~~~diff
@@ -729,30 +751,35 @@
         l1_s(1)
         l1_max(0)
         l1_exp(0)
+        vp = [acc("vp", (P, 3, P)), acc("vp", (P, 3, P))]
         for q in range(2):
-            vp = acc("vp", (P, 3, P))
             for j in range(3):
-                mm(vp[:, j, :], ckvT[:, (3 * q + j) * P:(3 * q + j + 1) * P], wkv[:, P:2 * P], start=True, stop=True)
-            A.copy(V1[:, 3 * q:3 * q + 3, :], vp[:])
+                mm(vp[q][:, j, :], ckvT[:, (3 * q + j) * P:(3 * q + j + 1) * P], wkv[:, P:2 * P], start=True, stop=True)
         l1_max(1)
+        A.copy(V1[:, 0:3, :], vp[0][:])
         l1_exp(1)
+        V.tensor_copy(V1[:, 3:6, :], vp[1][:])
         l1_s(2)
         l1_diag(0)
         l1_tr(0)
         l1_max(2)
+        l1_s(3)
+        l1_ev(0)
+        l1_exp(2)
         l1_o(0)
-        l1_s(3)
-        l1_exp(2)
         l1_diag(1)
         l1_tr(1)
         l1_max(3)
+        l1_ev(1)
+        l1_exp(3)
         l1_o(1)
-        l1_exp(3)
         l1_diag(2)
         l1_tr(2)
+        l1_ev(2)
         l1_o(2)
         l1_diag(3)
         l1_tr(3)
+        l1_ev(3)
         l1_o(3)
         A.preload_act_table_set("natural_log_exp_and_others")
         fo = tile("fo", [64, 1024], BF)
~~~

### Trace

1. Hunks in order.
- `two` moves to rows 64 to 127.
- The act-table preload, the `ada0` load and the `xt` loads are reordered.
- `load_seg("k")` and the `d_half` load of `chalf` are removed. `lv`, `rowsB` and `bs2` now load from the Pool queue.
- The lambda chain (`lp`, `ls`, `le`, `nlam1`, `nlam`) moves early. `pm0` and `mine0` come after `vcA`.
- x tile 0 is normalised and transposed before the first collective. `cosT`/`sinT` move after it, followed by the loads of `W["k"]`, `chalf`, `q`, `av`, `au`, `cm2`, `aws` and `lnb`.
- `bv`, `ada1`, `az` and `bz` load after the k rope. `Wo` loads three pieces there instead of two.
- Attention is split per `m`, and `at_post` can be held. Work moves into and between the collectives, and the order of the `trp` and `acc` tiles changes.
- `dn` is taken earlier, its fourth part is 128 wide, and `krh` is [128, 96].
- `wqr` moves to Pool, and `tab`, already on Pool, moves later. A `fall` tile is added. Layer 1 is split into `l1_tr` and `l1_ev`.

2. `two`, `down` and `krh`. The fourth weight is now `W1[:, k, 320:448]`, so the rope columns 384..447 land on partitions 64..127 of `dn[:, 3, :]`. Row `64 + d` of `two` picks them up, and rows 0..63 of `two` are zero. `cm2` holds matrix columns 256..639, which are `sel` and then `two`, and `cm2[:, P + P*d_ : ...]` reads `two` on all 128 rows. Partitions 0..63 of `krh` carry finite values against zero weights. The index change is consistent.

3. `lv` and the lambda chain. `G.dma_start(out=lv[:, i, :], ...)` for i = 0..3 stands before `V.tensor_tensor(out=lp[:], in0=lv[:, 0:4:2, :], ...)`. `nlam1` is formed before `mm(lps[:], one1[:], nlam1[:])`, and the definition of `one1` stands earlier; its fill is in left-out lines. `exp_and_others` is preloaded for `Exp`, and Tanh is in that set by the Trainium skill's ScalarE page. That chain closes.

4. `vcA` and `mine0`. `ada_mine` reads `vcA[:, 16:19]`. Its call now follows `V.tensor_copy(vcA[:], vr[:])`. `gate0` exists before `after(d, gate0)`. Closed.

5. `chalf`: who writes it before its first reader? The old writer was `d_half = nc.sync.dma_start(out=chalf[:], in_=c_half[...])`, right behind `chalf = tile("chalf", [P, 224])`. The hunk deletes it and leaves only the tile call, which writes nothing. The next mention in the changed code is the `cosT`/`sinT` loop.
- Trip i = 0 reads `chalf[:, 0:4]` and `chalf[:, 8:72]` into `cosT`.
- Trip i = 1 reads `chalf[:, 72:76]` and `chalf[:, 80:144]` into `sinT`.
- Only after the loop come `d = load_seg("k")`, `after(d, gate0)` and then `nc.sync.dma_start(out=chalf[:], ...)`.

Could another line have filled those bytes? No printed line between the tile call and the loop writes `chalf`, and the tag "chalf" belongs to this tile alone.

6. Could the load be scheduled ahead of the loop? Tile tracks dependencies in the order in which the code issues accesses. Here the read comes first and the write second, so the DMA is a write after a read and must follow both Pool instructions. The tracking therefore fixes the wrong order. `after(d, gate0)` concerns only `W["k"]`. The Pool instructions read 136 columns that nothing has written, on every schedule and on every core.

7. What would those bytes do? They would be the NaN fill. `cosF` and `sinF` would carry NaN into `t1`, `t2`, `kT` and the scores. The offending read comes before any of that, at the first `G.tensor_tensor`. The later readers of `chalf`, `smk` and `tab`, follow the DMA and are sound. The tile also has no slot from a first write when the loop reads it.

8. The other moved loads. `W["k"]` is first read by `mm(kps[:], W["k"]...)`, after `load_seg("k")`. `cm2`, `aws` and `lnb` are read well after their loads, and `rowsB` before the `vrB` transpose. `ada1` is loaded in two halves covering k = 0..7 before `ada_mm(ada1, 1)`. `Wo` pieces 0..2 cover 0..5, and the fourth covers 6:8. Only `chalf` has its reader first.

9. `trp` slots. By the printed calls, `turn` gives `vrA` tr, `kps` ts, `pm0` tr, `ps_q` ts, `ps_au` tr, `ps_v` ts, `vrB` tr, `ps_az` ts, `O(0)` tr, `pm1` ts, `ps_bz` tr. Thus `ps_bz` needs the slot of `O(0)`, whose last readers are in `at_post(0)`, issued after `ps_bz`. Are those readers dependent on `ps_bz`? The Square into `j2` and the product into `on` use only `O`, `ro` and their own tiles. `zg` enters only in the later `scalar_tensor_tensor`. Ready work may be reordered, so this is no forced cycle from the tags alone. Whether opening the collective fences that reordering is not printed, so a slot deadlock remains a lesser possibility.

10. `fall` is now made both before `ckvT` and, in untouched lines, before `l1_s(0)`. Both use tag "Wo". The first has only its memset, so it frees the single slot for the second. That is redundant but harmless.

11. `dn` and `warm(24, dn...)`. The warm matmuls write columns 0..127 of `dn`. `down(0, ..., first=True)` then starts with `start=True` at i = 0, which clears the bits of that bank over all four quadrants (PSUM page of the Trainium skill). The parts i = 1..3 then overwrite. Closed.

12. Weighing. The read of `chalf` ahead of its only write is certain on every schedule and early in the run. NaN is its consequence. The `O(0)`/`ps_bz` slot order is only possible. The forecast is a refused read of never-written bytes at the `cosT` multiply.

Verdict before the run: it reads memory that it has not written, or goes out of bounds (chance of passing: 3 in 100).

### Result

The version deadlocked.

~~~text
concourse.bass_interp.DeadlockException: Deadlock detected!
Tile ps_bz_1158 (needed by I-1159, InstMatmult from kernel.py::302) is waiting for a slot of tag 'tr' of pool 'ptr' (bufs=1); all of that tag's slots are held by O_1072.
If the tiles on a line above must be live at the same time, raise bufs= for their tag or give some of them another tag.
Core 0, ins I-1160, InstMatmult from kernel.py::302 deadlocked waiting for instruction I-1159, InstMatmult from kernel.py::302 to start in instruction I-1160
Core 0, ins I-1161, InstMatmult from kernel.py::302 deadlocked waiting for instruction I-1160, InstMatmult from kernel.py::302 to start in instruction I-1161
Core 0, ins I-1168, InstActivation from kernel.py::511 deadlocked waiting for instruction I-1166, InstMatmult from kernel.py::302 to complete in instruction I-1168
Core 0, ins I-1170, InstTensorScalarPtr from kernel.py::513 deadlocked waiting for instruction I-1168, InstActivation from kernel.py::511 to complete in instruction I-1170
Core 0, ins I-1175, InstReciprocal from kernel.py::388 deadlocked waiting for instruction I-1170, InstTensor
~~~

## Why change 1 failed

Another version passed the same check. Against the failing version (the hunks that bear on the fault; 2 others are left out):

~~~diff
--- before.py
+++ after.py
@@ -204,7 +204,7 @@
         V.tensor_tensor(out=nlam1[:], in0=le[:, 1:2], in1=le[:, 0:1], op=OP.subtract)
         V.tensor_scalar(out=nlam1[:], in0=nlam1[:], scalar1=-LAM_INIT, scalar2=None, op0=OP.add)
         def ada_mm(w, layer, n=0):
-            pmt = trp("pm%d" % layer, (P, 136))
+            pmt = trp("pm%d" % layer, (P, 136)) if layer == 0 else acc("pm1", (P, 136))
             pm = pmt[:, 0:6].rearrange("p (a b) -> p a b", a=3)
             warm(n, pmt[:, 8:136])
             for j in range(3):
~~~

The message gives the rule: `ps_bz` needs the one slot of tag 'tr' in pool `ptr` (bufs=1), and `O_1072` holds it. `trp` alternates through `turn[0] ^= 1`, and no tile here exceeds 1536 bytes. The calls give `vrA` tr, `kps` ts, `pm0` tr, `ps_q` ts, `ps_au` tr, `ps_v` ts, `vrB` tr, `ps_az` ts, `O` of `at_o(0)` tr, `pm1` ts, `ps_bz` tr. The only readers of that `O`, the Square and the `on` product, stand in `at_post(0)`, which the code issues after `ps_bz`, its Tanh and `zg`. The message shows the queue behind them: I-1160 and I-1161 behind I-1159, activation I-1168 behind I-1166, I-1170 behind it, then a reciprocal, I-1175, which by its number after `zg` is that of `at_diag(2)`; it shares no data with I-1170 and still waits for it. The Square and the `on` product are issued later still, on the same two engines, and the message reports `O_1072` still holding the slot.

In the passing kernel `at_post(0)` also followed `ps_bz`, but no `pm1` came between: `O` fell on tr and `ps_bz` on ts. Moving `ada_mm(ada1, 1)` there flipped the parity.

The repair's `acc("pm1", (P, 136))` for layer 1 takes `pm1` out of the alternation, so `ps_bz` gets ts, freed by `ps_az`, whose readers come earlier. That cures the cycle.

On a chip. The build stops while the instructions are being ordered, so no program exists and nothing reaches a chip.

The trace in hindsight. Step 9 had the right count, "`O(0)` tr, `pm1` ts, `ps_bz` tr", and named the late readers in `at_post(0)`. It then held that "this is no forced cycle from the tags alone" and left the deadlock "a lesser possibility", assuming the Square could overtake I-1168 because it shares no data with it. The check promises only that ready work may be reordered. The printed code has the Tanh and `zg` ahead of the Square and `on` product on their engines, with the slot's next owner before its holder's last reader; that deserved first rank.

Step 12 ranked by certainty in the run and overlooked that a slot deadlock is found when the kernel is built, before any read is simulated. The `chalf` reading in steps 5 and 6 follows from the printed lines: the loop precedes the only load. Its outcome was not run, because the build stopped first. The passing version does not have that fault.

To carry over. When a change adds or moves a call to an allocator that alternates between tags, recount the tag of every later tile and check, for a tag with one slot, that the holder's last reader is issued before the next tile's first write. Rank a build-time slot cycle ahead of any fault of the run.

* * *

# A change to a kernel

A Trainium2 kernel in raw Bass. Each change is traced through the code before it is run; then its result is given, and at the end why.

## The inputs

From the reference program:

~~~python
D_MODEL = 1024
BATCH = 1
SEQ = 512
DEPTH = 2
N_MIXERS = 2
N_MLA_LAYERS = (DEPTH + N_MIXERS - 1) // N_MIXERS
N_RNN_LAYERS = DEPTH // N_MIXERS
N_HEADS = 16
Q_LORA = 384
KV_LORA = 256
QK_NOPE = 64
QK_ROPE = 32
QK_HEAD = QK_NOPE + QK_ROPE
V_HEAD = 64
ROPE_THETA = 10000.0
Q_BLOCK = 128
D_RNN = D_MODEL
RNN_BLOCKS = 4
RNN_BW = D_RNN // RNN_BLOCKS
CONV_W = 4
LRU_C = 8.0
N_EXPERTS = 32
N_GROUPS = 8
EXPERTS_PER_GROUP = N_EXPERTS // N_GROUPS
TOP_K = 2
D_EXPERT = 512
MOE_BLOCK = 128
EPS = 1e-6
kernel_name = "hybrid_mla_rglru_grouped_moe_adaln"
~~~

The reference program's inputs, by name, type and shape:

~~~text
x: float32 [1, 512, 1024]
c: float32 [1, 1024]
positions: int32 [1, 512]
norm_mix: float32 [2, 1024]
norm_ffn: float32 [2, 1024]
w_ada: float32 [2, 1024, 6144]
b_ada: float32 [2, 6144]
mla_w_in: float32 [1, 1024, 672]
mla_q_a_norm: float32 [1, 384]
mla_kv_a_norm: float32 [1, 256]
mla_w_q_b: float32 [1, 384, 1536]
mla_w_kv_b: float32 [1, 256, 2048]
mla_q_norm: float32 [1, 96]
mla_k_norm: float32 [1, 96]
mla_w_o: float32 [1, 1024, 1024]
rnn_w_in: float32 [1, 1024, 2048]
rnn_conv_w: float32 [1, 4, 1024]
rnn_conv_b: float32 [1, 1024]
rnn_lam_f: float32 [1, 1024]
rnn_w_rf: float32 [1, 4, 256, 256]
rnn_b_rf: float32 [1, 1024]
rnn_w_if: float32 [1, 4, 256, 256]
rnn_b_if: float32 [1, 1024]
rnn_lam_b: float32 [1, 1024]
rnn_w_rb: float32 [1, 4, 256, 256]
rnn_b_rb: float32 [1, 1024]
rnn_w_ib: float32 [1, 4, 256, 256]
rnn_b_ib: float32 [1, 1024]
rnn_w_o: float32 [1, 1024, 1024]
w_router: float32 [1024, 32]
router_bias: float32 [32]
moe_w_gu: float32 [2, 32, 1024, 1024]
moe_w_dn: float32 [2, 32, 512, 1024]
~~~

◆ Goal of the exercise: From the entries above, write out only the lines starting at the line that holds "who writes it" and ending at the line that holds "6. Could the", keeping both and matching them exactly.

◆ The completed task:
5. `chalf`: who writes it before its first reader? The old writer was `d_half = nc.sync.dma_start(out=chalf[:], in_=c_half[...])`, right behind `chalf = tile("chalf", [P, 224])`. The hunk deletes it and leaves only the tile call, which writes nothing. The next mention in the changed code is the `cosT`/`sinT` loop.
- Trip i = 0 reads `chalf[:, 0:4]` and `chalf[:, 8:72]` into `cosT`.
- Trip i = 1 reads `chalf[:, 72:76]` and `chalf[:, 80:144]` into `sinT`.
- Only after the loop come `d = load_seg("k")`, `after(d, gate0)` and then `nc.sync.dma_start(out=chalf[:], ...)`.

Could another line have filled those bytes? No printed line between the tile call and the loop writes `chalf`, and the tag "chalf" belongs to this tile alone.

6. Could the load be scheduled ahead of the loop? Tile tracks dependencies in the order in which the code issues accesses. Here the read comes first and the write second, so the DMA is a write after a read and must follow both Pool instructions. The tracking therefore fixes the wrong order. `after(d, gate0)` concerns only `W["k"]`. The Pool instructions read 136 columns that nothing has written, on every schedule and on every core.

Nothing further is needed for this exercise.